:: RECORDS FOR THIS TASK ::

_ _ _ _

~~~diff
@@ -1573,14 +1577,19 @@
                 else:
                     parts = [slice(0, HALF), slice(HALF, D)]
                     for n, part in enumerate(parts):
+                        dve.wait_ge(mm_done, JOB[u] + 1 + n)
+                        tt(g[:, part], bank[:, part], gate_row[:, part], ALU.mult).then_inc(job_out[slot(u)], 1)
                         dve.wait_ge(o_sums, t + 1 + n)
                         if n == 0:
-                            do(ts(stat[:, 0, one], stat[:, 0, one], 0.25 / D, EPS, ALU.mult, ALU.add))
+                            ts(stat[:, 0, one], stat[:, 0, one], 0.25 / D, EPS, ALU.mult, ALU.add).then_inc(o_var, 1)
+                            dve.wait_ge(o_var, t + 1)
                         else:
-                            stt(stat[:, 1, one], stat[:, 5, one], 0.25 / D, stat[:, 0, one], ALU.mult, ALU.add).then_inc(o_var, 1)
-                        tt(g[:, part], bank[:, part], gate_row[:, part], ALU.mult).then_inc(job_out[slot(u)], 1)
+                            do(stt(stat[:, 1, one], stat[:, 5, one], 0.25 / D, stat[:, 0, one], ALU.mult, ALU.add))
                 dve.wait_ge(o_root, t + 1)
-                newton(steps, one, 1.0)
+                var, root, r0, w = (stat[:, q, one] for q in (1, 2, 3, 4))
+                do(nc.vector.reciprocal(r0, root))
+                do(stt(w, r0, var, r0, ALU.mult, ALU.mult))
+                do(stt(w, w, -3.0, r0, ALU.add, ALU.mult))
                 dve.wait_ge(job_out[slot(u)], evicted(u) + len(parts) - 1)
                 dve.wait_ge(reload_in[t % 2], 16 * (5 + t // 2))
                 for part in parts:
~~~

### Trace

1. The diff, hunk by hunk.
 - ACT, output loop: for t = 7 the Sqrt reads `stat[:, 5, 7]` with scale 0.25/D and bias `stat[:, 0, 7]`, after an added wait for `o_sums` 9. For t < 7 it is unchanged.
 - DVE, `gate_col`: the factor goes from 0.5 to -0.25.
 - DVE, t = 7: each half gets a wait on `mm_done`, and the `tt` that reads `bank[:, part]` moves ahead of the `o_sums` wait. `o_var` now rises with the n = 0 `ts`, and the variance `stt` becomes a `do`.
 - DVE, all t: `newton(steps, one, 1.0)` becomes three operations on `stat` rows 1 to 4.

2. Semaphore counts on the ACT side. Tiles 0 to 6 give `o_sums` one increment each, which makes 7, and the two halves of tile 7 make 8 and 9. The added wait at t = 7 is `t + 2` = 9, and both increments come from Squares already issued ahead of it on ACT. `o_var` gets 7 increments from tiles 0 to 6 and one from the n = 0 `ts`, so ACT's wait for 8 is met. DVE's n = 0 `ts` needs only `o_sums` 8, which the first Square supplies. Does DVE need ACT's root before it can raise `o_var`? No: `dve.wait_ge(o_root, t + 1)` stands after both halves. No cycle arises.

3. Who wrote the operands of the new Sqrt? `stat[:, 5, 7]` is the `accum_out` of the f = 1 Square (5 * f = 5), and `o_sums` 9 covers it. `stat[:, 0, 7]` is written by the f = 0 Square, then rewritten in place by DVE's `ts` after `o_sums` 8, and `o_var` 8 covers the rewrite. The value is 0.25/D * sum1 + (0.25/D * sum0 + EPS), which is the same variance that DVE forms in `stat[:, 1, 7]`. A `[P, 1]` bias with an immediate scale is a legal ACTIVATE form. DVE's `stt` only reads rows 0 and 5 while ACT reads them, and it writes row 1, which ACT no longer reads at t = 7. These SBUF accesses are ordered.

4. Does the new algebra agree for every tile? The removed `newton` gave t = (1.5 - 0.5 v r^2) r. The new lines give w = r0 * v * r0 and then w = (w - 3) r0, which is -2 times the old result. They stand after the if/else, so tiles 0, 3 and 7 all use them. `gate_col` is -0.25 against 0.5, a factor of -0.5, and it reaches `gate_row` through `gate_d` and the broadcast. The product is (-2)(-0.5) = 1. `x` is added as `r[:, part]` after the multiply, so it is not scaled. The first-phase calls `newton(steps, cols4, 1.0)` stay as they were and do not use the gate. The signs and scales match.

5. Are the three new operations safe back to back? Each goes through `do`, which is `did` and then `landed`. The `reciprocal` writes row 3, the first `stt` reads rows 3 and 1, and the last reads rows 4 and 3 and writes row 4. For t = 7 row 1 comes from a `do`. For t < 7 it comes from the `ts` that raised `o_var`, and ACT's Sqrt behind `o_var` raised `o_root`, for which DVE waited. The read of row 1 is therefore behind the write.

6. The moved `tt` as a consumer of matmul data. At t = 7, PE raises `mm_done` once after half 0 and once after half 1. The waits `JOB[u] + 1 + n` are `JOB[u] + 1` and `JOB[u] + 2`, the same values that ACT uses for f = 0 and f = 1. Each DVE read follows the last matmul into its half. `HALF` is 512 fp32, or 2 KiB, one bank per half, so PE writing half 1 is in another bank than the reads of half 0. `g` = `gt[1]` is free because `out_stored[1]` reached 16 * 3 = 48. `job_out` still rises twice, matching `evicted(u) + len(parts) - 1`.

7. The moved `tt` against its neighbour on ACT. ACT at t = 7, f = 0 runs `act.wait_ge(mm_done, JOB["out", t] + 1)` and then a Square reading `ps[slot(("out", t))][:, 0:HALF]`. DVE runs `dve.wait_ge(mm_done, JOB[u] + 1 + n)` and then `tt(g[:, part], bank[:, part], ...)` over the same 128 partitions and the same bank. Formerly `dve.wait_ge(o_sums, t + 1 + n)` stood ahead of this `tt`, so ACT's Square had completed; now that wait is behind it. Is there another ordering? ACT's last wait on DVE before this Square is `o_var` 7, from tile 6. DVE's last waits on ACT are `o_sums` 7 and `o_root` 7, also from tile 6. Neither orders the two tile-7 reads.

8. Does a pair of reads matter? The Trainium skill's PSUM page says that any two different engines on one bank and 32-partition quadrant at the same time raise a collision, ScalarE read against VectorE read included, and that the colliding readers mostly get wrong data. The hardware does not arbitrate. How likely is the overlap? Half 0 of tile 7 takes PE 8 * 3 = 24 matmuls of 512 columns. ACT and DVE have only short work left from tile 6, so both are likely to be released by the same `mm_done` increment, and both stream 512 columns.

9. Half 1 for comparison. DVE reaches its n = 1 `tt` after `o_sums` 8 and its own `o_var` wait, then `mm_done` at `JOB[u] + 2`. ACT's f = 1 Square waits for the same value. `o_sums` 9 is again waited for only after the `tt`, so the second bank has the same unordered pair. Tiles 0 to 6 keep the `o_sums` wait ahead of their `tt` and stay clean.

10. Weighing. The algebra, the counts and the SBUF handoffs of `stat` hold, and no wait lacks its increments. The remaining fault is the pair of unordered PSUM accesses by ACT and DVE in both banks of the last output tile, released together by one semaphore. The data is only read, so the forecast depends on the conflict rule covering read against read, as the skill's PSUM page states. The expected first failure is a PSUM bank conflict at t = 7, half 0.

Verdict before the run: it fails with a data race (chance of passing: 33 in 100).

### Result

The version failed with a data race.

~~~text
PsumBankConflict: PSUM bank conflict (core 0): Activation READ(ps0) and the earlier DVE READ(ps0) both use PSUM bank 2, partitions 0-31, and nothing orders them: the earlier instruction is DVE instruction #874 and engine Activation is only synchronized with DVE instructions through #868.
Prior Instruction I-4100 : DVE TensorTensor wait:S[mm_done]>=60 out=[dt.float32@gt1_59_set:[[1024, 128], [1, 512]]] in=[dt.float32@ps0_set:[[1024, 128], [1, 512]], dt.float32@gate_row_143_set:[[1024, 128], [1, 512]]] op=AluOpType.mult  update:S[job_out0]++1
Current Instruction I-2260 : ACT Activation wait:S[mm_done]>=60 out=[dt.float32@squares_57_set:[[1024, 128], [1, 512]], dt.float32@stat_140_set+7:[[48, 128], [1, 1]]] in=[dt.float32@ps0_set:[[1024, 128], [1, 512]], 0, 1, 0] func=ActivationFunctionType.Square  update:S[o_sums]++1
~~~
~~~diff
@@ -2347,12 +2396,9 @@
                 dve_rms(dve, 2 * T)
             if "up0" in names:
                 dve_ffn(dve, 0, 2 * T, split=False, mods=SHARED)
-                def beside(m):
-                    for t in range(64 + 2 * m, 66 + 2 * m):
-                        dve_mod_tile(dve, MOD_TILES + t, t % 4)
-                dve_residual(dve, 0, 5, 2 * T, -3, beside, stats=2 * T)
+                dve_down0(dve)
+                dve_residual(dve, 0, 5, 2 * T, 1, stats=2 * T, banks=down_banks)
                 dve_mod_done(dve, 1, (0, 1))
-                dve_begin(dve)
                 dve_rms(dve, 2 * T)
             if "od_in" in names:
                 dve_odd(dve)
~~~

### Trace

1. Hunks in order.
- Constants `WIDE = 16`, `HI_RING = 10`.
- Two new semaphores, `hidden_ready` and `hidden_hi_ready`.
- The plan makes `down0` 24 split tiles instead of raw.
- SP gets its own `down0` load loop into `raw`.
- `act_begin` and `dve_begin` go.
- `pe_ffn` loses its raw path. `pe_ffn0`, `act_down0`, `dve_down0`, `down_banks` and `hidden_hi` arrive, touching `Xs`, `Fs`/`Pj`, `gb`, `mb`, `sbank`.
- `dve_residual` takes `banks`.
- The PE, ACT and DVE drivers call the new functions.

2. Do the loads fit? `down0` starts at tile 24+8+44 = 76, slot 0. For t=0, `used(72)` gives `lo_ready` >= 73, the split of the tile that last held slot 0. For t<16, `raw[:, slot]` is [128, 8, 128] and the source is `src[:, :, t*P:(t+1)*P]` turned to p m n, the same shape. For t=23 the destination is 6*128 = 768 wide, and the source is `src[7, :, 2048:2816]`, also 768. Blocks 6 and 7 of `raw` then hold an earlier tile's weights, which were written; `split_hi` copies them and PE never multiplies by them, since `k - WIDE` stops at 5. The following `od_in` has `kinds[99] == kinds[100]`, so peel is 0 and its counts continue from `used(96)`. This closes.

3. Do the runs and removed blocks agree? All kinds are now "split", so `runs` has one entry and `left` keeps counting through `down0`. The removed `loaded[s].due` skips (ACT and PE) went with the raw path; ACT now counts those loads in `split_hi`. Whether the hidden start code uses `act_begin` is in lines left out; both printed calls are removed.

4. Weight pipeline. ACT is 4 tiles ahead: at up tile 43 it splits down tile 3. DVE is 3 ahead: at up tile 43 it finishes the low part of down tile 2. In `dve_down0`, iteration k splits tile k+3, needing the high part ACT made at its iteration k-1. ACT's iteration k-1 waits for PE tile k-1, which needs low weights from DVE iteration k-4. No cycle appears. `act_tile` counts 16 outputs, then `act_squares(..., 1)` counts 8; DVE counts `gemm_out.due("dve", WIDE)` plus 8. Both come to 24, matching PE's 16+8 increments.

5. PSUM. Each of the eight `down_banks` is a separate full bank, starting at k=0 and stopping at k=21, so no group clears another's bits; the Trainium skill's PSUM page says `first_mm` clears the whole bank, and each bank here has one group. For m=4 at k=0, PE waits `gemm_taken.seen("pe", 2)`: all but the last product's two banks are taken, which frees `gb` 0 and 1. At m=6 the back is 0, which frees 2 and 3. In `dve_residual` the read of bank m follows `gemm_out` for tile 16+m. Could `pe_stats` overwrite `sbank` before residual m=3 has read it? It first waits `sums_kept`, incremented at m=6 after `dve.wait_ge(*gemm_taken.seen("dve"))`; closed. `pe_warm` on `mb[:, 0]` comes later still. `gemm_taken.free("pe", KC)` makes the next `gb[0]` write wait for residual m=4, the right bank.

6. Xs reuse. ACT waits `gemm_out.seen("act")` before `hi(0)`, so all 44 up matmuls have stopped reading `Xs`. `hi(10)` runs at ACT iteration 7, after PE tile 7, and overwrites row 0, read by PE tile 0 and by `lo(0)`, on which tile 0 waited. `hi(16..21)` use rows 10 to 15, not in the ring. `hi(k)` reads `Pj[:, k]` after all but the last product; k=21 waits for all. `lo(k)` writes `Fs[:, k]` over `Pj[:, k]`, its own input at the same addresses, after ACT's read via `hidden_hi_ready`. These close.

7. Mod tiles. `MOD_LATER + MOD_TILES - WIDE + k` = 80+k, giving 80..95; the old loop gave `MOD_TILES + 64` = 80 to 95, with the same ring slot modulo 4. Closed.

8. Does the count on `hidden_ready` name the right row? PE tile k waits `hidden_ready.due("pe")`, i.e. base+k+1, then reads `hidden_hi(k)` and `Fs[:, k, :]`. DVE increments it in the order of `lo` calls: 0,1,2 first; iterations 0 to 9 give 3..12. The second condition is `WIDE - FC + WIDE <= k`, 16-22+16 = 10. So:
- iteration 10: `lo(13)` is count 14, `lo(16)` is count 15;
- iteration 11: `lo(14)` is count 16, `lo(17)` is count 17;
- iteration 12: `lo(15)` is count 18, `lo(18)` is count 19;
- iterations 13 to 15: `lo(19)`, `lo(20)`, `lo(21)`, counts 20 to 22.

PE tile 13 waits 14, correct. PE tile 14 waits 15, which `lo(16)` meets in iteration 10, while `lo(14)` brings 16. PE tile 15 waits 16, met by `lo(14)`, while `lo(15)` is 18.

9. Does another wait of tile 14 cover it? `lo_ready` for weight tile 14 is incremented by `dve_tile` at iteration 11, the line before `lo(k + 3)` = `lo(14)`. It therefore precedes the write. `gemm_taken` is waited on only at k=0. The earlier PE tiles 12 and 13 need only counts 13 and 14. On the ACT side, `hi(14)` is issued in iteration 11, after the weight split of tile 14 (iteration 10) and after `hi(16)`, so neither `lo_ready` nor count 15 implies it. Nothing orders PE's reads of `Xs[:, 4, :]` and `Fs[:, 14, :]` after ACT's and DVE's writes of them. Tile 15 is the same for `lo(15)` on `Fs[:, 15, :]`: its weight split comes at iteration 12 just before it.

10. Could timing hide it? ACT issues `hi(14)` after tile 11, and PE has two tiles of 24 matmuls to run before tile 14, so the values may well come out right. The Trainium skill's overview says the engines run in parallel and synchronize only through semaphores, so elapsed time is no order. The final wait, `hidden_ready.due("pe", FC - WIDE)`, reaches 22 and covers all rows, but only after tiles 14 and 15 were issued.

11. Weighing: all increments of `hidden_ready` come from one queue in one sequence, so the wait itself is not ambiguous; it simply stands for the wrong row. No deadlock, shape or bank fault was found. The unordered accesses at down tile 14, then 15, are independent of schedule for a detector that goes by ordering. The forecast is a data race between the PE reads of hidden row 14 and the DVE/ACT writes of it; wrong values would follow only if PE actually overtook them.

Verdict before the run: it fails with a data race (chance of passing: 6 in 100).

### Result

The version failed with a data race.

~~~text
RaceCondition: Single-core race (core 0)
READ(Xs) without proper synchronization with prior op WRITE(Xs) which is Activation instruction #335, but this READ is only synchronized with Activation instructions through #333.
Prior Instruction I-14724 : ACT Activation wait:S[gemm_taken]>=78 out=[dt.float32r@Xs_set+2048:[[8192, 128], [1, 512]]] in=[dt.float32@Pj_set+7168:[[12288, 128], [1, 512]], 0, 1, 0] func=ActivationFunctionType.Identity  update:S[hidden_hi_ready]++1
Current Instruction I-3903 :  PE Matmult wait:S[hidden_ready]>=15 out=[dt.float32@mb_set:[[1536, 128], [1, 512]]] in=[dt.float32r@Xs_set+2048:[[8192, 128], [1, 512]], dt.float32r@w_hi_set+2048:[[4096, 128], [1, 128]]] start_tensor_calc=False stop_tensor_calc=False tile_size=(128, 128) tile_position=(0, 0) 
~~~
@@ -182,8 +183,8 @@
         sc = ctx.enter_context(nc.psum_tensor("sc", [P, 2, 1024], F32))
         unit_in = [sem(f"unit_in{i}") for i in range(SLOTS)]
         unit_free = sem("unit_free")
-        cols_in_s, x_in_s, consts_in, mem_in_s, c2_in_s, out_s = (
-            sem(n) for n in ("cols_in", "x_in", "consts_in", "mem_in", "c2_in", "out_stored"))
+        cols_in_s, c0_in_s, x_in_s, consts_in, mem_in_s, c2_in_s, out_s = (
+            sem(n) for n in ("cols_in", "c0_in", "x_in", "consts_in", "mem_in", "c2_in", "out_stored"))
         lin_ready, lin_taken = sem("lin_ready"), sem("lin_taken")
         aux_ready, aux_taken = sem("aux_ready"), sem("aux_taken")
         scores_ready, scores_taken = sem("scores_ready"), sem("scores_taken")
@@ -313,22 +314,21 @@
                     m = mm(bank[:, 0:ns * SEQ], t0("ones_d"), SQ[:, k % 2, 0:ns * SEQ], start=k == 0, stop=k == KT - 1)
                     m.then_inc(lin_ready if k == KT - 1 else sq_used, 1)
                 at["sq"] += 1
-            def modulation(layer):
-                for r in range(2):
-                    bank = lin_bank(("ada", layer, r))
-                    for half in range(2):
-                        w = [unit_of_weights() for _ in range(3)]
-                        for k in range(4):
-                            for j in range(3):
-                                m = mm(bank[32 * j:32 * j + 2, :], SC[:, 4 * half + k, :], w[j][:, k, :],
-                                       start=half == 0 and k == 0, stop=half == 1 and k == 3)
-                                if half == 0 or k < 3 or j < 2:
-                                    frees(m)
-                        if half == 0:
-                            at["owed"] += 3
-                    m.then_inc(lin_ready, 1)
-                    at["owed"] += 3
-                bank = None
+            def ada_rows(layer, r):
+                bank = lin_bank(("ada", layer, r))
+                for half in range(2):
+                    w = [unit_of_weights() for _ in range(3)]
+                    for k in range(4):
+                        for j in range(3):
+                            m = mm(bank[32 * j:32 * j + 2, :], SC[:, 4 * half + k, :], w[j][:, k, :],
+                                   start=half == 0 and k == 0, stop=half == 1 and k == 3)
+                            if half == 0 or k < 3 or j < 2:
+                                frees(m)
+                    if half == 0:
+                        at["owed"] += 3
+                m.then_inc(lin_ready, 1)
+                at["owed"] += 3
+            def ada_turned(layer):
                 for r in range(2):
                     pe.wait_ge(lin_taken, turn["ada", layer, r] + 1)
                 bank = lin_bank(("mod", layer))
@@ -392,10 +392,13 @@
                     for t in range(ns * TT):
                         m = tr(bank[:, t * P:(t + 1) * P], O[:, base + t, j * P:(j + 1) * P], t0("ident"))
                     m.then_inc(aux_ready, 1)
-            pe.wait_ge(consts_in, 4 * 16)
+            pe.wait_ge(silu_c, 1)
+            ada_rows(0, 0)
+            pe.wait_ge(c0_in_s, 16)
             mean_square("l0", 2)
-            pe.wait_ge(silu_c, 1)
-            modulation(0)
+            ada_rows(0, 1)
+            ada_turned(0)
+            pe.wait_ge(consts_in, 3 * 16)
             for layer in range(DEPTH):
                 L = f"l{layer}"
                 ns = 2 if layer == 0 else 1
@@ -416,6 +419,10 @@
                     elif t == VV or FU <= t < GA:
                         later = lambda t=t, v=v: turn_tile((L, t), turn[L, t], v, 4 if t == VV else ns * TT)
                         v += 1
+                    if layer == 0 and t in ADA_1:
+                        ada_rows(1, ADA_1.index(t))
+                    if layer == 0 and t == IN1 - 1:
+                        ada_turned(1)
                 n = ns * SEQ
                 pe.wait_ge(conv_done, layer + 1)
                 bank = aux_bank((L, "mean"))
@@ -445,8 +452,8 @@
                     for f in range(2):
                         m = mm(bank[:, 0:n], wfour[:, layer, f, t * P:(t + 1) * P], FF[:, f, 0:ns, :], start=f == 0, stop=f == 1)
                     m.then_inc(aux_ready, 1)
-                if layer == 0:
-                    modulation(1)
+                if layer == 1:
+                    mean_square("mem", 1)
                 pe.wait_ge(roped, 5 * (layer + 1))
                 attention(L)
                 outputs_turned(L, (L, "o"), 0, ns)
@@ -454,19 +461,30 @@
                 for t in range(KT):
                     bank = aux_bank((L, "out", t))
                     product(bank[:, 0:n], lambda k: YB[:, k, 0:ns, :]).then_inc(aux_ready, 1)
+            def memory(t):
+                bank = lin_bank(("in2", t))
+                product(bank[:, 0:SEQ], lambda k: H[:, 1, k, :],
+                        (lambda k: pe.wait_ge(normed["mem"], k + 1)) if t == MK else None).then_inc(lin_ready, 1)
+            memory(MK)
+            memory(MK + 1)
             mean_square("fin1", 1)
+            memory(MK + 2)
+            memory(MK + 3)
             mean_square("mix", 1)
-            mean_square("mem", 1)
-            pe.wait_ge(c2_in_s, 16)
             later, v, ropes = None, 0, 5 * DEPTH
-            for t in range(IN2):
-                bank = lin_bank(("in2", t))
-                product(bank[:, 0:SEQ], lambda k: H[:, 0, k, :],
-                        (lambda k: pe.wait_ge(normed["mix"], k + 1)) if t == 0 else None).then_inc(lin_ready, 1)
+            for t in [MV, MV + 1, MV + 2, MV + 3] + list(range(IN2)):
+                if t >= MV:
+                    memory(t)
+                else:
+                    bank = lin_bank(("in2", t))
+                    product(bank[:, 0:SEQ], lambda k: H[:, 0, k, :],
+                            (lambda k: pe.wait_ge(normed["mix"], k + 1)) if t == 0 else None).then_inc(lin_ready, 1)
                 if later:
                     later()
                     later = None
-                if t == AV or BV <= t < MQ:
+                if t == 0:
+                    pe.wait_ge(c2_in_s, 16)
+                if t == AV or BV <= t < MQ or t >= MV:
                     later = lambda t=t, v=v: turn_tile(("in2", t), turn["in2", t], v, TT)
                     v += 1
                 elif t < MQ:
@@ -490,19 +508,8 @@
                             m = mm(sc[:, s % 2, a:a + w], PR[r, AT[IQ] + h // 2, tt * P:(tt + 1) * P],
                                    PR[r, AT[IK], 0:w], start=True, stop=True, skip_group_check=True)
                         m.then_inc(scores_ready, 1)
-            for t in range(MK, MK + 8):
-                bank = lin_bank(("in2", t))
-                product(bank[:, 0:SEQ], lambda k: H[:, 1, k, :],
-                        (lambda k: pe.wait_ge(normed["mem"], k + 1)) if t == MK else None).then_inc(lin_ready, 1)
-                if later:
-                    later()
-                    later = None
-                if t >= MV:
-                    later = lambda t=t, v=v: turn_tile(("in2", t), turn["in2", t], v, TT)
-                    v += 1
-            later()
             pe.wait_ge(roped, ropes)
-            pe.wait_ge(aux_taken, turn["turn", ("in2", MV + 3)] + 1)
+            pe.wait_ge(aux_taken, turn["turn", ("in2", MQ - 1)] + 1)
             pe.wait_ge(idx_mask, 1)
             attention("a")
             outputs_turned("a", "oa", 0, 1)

_ _ _ _

:: TASK PROMPT ::
The answer should be all lines from the entries above that hold the word "removed".

:: EXERCISE OUTPUT ::
4. Does the new algebra agree for every tile? The removed `newton` gave t = (1.5 - 0.5 v r^2) r. The new lines give w = r0 * v * r0 and then w = (w - 3) r0, which is -2 times the old result. They stand after the if/else, so tiles 0, 3 and 7 all use them. `gate_col` is -0.25 against 0.5, a factor of -0.5, and it reaches `gate_row` through `gate_d` and the broadcast. The product is (-2)(-0.5) = 1. `x` is added as `r[:, part]` after the multiply, so it is not scaled. The first-phase calls `newton(steps, cols4, 1.0)` stay as they were and do not use the gate. The signs and scales match.
3. Do the runs and removed blocks agree? All kinds are now "split", so `runs` has one entry and `left` keeps counting through `down0`. The removed `loaded[s].due` skips (ACT and PE) went with the raw path; ACT now counts those loads in `split_hi`. Whether the hidden start code uses `act_begin` is in lines left out; both printed calls are removed.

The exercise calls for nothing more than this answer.